Instruction for the data below: set down exactly the lines from the line with "sub_key_2: float32 [1, 128, 128]" to the line with "A. it passes", inclusive, and no others.
--- Records ---
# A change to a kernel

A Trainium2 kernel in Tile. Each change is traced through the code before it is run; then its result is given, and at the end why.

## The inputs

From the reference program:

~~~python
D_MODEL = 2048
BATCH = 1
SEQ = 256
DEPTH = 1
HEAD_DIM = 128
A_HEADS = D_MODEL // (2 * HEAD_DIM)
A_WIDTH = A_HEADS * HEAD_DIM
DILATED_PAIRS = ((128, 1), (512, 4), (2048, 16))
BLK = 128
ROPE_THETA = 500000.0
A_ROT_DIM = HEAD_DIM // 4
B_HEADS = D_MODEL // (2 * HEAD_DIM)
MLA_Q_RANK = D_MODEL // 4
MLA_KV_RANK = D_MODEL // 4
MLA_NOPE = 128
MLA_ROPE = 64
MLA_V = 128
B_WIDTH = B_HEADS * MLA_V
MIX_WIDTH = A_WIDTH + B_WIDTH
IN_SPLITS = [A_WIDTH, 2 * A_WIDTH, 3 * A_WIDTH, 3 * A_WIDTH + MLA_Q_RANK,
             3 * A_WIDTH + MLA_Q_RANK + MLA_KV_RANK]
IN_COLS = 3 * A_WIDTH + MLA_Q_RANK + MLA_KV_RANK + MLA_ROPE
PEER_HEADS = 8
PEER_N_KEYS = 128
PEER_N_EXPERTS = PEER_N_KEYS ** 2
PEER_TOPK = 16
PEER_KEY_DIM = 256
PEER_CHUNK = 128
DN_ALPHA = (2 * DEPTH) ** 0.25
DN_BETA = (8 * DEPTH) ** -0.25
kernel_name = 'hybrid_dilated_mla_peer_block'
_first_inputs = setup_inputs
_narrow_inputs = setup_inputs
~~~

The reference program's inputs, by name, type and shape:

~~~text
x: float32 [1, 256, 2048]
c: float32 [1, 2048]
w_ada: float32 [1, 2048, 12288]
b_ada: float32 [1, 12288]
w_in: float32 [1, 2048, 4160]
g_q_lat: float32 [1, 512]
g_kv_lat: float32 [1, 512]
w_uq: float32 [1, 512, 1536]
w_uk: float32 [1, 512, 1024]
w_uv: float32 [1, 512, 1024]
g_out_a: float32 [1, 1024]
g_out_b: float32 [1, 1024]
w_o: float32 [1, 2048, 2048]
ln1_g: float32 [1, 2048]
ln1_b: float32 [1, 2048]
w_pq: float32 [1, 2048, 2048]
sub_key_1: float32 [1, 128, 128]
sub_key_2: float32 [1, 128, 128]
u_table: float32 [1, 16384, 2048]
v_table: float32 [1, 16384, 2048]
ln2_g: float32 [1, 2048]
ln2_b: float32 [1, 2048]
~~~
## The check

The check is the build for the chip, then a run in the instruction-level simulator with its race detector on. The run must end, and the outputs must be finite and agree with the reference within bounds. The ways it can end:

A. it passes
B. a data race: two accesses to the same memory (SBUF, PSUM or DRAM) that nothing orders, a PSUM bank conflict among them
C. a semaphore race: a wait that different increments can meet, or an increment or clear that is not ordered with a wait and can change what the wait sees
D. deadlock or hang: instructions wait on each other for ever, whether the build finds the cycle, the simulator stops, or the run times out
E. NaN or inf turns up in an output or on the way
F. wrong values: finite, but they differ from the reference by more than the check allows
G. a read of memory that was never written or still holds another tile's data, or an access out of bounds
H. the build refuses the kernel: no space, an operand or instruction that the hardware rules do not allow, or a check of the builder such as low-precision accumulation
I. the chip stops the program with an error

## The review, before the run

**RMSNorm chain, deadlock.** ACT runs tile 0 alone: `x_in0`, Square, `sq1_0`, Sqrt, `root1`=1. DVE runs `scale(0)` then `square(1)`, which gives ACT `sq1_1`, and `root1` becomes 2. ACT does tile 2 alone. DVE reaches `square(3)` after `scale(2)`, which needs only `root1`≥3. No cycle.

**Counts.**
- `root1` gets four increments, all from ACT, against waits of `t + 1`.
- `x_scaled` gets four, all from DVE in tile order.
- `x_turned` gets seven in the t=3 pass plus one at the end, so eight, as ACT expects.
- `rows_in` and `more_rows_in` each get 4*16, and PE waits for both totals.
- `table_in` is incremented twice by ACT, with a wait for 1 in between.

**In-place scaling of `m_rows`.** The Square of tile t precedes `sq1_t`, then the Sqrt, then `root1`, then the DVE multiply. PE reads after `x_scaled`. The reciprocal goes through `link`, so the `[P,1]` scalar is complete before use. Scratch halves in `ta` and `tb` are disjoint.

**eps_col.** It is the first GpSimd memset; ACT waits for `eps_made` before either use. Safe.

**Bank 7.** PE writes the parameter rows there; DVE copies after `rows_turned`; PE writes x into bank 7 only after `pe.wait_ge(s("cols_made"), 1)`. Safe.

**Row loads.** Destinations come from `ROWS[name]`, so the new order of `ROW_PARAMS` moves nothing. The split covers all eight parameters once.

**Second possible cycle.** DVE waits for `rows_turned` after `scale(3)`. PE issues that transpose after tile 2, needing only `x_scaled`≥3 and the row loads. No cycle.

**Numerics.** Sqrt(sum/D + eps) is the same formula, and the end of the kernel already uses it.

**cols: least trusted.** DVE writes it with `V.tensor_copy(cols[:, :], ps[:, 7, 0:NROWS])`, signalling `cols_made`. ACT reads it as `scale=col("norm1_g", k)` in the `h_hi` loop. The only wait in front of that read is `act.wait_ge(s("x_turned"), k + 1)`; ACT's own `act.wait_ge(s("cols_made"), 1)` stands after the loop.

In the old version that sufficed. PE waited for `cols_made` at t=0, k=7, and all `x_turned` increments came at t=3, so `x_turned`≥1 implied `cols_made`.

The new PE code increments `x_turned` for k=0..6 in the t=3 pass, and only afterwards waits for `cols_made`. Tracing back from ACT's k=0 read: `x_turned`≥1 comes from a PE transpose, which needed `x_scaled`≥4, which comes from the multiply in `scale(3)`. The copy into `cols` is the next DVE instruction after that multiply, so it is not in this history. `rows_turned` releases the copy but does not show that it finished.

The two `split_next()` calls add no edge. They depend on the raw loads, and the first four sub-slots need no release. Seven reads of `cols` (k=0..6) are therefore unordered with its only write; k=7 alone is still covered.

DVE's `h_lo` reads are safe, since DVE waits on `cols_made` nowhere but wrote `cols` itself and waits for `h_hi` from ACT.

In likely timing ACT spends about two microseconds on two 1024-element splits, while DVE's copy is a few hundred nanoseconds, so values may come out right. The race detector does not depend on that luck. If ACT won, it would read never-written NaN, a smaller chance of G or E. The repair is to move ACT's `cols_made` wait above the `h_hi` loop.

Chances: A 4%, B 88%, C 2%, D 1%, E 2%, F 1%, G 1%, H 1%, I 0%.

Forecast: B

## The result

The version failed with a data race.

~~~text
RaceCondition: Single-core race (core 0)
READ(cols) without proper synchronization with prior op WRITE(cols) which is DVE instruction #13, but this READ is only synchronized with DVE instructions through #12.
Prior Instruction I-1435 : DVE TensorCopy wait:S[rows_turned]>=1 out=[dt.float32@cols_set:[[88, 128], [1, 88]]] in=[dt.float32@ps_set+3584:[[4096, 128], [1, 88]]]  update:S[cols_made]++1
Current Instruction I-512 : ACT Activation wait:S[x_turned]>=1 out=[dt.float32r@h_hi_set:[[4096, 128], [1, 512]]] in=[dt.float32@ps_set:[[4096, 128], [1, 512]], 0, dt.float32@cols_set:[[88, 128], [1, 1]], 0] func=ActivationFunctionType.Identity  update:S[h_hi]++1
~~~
---
| Reply |
sub_key_2: float32 [1, 128, 128]
u_table: float32 [1, 16384, 2048]
v_table: float32 [1, 16384, 2048]
ln2_g: float32 [1, 2048]
ln2_b: float32 [1, 2048]
~~~
## The check

The check is the build for the chip, then a run in the instruction-level simulator with its race detector on. The run must end, and the outputs must be finite and agree with the reference within bounds. The ways it can end:

A. it passes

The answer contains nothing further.